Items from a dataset
┄┄┄┄┄┄

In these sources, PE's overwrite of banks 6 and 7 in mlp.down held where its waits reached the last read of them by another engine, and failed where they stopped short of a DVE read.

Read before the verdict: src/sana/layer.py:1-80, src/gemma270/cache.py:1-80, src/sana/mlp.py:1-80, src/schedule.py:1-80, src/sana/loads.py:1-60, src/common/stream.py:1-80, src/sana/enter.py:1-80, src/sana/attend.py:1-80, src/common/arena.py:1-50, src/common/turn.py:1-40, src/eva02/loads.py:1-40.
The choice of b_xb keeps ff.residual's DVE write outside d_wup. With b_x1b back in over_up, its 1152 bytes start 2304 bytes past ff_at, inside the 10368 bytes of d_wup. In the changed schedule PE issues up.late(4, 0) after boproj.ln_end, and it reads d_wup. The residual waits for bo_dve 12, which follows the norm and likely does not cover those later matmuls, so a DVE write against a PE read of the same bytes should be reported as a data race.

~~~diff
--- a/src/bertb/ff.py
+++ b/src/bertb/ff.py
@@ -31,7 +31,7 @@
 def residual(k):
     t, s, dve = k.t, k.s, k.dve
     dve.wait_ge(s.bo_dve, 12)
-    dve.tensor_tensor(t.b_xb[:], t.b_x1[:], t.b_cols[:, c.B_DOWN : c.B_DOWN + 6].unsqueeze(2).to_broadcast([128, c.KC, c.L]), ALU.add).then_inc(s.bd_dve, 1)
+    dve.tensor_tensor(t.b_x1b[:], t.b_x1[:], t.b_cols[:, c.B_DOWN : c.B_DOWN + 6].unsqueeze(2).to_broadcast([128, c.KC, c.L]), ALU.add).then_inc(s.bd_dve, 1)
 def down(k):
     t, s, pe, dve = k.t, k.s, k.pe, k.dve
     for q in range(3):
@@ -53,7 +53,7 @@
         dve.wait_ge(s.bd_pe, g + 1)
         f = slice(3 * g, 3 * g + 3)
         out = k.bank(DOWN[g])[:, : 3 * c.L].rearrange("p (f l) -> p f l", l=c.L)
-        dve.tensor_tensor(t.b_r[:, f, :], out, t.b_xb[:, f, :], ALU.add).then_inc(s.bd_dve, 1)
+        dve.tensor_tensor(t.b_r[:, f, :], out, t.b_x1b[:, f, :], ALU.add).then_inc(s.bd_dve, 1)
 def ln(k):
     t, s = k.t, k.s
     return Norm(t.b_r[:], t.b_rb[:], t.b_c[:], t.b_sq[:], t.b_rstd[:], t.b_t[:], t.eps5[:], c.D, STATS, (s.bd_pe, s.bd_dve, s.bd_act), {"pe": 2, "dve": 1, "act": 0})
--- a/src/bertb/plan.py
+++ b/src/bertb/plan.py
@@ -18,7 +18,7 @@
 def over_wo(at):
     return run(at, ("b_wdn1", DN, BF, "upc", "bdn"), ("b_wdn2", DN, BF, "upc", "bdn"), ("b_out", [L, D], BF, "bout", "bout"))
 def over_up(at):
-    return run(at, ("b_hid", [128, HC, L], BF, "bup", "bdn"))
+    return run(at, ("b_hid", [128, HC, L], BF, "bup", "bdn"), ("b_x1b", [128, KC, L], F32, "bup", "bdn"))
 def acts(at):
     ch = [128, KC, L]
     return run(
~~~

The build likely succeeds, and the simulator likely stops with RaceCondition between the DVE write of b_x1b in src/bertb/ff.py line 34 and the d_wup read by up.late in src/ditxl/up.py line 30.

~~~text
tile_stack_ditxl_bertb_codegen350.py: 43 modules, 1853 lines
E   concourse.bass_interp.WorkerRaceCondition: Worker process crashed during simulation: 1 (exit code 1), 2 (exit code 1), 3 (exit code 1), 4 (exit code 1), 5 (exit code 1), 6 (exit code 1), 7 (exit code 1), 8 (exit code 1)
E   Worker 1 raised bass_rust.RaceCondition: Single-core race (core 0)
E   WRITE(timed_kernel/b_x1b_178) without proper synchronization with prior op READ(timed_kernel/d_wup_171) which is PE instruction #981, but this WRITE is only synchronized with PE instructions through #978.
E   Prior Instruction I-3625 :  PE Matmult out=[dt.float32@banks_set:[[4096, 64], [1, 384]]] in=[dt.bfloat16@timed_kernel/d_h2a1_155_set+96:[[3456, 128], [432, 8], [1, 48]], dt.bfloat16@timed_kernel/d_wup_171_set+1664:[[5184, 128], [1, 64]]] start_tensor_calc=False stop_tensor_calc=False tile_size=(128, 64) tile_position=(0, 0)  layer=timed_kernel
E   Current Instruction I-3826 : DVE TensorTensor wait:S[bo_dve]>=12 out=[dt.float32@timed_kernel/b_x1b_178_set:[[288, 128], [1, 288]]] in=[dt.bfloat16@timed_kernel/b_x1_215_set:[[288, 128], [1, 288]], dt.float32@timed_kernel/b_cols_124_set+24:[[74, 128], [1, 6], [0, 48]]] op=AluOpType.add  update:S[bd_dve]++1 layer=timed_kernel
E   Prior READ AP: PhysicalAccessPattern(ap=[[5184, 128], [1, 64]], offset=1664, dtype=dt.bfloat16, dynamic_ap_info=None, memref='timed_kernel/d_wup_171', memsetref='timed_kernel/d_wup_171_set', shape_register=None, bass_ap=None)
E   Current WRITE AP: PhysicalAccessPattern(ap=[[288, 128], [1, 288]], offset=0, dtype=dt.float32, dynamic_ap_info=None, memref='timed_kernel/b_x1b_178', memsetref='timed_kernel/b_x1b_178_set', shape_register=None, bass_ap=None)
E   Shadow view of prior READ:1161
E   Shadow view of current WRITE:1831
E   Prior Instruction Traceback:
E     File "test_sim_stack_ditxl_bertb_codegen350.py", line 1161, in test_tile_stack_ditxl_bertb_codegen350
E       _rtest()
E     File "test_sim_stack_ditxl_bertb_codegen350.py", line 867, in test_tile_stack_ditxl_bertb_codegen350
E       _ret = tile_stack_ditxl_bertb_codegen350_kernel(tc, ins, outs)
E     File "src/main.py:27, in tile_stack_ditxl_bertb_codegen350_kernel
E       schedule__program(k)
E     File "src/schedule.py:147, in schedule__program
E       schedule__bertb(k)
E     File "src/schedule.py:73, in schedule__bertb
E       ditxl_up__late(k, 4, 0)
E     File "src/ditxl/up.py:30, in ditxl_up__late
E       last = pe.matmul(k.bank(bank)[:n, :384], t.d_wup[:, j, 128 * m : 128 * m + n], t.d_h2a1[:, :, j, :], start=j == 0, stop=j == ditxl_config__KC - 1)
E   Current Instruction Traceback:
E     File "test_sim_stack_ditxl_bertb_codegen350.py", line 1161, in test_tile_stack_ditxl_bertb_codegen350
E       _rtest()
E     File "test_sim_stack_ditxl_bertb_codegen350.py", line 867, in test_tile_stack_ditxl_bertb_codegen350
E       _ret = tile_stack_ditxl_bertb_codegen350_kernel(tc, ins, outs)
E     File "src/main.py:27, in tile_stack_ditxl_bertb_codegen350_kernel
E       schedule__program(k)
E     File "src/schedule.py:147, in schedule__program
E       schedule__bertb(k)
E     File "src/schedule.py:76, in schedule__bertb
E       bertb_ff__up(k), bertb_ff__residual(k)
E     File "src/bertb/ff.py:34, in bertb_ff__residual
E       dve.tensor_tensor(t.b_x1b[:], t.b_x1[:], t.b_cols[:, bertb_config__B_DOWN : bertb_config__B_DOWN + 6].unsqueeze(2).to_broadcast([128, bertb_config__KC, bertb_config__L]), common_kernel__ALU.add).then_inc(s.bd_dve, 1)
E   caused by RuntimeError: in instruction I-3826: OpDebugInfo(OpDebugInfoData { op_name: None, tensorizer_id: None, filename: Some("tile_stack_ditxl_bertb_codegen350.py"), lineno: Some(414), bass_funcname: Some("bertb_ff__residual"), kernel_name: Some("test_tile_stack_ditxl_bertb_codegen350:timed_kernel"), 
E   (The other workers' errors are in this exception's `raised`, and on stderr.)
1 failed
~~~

┄┄┄┄┄┄

WORK REQUEST: Using the records above, pull out each line where the word "return" occurs.

TASK SOLUTION:
     return Norm(t.b_r[:], t.b_rb[:], t.b_c[:], t.b_sq[:], t.b_rstd[:], t.b_t[:], t.eps5[:], c.D, STATS, (s.bd_pe, s.bd_dve, s.bd_act), {"pe": 2, "dve": 1, "act": 0})
     return run(at, ("b_wdn1", DN, BF, "upc", "bdn"), ("b_wdn2", DN, BF, "upc", "bdn"), ("b_out", [L, D], BF, "bout", "bout"))
-    return run(at, ("b_hid", [128, HC, L], BF, "bup", "bdn"))
+    return run(at, ("b_hid", [128, HC, L], BF, "bup", "bdn"), ("b_x1b", [128, KC, L], F32, "bup", "bdn"))
     return run(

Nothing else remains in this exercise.